◆ Work to complete
Copy word for word, please, the lines of the entries below running from the one containing "The version failed with a data race." to the one containing "PsumBankConflict: PSUM bank", both ends included.

START Data extract

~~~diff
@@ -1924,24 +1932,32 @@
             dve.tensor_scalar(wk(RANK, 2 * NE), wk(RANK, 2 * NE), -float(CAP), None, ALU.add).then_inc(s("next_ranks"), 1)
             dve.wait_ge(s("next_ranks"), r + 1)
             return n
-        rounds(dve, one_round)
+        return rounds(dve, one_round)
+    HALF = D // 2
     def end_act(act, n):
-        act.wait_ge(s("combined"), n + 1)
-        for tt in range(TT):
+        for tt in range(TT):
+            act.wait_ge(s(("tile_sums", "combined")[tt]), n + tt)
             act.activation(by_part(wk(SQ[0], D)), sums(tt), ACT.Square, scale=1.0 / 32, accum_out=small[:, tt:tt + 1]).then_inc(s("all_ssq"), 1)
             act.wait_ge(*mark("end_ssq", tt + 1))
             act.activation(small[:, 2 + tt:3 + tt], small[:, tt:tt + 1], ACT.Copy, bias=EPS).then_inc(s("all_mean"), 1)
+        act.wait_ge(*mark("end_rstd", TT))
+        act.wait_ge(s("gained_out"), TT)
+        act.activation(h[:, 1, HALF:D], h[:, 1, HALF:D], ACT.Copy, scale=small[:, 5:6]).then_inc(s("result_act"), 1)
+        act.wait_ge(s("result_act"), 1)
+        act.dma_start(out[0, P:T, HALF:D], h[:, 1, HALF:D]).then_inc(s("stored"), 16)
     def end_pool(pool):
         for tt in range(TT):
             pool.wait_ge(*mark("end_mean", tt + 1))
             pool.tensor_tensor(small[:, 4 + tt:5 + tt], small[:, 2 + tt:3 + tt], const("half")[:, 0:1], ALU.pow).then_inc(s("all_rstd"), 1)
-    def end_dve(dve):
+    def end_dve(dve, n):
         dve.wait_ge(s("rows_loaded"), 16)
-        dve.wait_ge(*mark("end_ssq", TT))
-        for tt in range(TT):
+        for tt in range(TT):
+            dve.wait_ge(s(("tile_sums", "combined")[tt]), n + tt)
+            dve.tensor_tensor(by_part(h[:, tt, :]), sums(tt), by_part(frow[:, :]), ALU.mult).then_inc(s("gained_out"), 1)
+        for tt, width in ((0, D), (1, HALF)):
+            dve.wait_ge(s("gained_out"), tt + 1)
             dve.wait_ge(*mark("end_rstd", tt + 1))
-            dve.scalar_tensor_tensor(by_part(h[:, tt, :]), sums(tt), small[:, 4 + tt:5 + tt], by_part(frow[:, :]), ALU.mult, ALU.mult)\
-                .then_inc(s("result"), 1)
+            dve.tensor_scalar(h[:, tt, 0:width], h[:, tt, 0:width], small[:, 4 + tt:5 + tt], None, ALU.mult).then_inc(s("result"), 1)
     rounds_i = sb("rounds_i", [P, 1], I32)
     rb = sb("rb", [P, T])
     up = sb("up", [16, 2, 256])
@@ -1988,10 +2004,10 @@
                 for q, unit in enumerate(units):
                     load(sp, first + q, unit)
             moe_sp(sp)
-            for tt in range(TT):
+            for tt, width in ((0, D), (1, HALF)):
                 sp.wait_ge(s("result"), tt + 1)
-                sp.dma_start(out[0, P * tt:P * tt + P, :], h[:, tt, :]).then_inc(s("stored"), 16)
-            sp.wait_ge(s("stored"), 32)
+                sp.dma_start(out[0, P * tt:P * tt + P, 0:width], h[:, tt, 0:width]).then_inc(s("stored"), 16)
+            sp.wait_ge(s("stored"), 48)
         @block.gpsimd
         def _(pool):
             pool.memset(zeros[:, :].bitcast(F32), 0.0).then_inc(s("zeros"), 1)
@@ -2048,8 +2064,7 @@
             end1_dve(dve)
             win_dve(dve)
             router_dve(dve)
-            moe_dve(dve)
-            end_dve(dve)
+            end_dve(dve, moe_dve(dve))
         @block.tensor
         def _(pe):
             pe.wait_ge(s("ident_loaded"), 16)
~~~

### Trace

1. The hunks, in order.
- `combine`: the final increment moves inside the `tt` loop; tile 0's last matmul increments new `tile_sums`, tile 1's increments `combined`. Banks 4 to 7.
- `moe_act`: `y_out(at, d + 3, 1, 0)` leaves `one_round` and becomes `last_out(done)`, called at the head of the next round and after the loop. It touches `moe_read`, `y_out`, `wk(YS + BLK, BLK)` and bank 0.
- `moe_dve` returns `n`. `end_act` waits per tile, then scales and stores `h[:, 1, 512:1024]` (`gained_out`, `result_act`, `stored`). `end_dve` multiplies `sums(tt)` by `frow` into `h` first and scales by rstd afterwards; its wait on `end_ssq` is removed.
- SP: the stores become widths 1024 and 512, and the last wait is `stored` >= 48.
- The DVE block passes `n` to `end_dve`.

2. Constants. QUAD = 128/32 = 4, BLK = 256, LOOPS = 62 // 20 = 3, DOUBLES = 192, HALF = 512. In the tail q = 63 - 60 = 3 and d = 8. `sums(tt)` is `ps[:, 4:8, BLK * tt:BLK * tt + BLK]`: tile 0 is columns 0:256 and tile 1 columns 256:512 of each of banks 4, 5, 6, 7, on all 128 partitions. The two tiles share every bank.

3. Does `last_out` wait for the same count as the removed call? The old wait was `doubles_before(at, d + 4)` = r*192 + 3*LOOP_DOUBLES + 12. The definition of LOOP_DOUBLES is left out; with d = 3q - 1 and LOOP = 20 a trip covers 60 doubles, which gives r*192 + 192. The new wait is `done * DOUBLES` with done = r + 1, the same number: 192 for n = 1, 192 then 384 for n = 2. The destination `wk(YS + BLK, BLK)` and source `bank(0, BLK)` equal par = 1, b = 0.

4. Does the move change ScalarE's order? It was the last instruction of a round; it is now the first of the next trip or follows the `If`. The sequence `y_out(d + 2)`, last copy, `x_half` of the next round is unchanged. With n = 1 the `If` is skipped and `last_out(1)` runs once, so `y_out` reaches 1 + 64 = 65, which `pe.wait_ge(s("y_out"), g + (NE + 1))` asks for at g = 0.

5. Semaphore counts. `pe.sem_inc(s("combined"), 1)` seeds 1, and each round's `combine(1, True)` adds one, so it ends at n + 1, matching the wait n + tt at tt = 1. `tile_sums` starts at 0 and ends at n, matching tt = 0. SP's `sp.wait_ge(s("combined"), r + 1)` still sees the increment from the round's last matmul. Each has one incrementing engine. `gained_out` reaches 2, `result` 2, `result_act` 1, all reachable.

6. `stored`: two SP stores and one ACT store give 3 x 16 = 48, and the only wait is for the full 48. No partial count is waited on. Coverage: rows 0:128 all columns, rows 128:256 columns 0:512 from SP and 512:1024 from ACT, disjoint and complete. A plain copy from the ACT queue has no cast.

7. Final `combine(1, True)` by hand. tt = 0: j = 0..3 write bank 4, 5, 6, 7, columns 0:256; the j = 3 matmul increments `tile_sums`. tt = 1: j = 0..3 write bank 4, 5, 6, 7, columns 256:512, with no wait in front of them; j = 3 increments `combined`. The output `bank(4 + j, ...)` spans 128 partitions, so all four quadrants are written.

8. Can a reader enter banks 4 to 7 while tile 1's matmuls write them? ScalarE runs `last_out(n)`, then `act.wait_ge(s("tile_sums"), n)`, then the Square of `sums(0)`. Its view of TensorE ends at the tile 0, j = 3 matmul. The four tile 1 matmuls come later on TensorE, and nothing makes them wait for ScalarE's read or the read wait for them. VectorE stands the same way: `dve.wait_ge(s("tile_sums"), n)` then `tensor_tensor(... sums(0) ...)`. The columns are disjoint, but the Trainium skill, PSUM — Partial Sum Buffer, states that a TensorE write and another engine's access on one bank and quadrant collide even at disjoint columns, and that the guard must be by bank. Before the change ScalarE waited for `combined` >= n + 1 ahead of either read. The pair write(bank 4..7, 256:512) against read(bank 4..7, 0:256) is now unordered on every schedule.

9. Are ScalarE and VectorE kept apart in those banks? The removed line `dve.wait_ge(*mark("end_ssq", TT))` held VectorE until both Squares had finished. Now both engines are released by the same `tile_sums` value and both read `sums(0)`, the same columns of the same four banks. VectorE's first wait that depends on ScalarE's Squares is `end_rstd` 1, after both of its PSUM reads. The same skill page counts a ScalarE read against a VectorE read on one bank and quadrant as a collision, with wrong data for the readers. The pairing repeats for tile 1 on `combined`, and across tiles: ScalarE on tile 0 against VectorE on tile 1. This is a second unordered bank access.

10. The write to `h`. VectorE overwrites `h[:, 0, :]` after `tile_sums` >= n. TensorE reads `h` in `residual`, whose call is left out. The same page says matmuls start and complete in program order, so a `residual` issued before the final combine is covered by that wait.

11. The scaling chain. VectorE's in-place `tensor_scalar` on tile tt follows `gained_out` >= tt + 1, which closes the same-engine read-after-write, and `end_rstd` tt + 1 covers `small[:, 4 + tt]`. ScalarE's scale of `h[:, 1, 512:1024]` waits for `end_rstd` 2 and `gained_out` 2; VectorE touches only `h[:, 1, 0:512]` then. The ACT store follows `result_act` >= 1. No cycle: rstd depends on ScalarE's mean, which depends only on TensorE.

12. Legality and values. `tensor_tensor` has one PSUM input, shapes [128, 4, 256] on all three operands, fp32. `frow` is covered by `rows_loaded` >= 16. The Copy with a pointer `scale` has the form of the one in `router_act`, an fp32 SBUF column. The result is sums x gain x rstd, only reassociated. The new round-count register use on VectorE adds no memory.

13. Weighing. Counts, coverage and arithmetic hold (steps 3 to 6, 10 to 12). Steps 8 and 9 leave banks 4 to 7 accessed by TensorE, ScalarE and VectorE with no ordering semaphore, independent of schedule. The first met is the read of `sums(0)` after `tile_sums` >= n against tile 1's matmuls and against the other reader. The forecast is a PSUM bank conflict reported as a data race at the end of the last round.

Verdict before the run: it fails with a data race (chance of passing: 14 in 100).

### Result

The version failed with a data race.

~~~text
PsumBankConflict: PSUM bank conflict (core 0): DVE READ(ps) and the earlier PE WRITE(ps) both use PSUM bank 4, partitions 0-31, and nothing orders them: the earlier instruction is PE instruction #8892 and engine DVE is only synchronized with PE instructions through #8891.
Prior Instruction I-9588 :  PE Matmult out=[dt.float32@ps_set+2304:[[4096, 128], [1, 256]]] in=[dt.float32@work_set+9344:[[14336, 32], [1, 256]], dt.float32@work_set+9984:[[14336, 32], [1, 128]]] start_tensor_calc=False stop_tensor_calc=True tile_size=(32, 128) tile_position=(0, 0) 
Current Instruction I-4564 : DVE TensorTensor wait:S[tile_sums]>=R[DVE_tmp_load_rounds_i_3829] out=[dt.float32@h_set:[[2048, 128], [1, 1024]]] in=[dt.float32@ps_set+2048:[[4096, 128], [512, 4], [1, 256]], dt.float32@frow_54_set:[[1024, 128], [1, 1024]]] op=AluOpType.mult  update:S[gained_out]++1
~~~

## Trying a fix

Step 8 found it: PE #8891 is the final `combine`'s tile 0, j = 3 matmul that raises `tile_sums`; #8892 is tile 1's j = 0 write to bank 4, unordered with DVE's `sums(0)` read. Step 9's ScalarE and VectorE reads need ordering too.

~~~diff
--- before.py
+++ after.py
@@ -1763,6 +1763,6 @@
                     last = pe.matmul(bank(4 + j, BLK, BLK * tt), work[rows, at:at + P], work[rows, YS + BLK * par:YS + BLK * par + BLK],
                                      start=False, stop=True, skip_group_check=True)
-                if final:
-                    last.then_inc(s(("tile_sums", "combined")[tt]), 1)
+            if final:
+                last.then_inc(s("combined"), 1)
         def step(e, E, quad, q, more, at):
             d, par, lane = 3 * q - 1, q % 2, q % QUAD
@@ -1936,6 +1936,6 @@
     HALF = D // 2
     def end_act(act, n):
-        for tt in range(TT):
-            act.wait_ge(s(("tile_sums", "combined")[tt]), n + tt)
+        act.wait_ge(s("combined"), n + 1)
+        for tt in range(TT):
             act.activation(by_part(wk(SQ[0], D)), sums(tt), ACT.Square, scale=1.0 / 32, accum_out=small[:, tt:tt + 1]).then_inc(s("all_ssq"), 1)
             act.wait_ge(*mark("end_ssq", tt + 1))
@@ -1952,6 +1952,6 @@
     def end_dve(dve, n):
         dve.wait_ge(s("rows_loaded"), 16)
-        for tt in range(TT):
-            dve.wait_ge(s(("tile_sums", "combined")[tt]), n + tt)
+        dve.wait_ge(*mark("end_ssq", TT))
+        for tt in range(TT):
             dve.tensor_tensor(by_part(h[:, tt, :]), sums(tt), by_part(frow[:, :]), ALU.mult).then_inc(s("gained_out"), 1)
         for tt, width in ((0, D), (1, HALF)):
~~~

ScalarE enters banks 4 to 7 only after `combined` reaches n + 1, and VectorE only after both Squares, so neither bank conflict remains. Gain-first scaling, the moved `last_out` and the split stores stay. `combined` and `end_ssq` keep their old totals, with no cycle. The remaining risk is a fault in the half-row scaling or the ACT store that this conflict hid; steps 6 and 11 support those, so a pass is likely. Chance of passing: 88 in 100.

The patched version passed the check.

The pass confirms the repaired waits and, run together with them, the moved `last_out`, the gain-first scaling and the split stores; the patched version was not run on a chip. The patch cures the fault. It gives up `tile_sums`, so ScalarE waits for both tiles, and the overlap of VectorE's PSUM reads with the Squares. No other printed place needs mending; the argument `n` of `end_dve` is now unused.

END Data extract

◆ Task output
The version failed with a data race.

~~~text
PsumBankConflict: PSUM bank conflict (core 0): DVE READ(ps) and the earlier PE WRITE(ps) both use PSUM bank 4, partitions 0-31, and nothing orders them: the earlier instruction is PE instruction #8892 and engine DVE is only synchronized with PE instructions through #8891.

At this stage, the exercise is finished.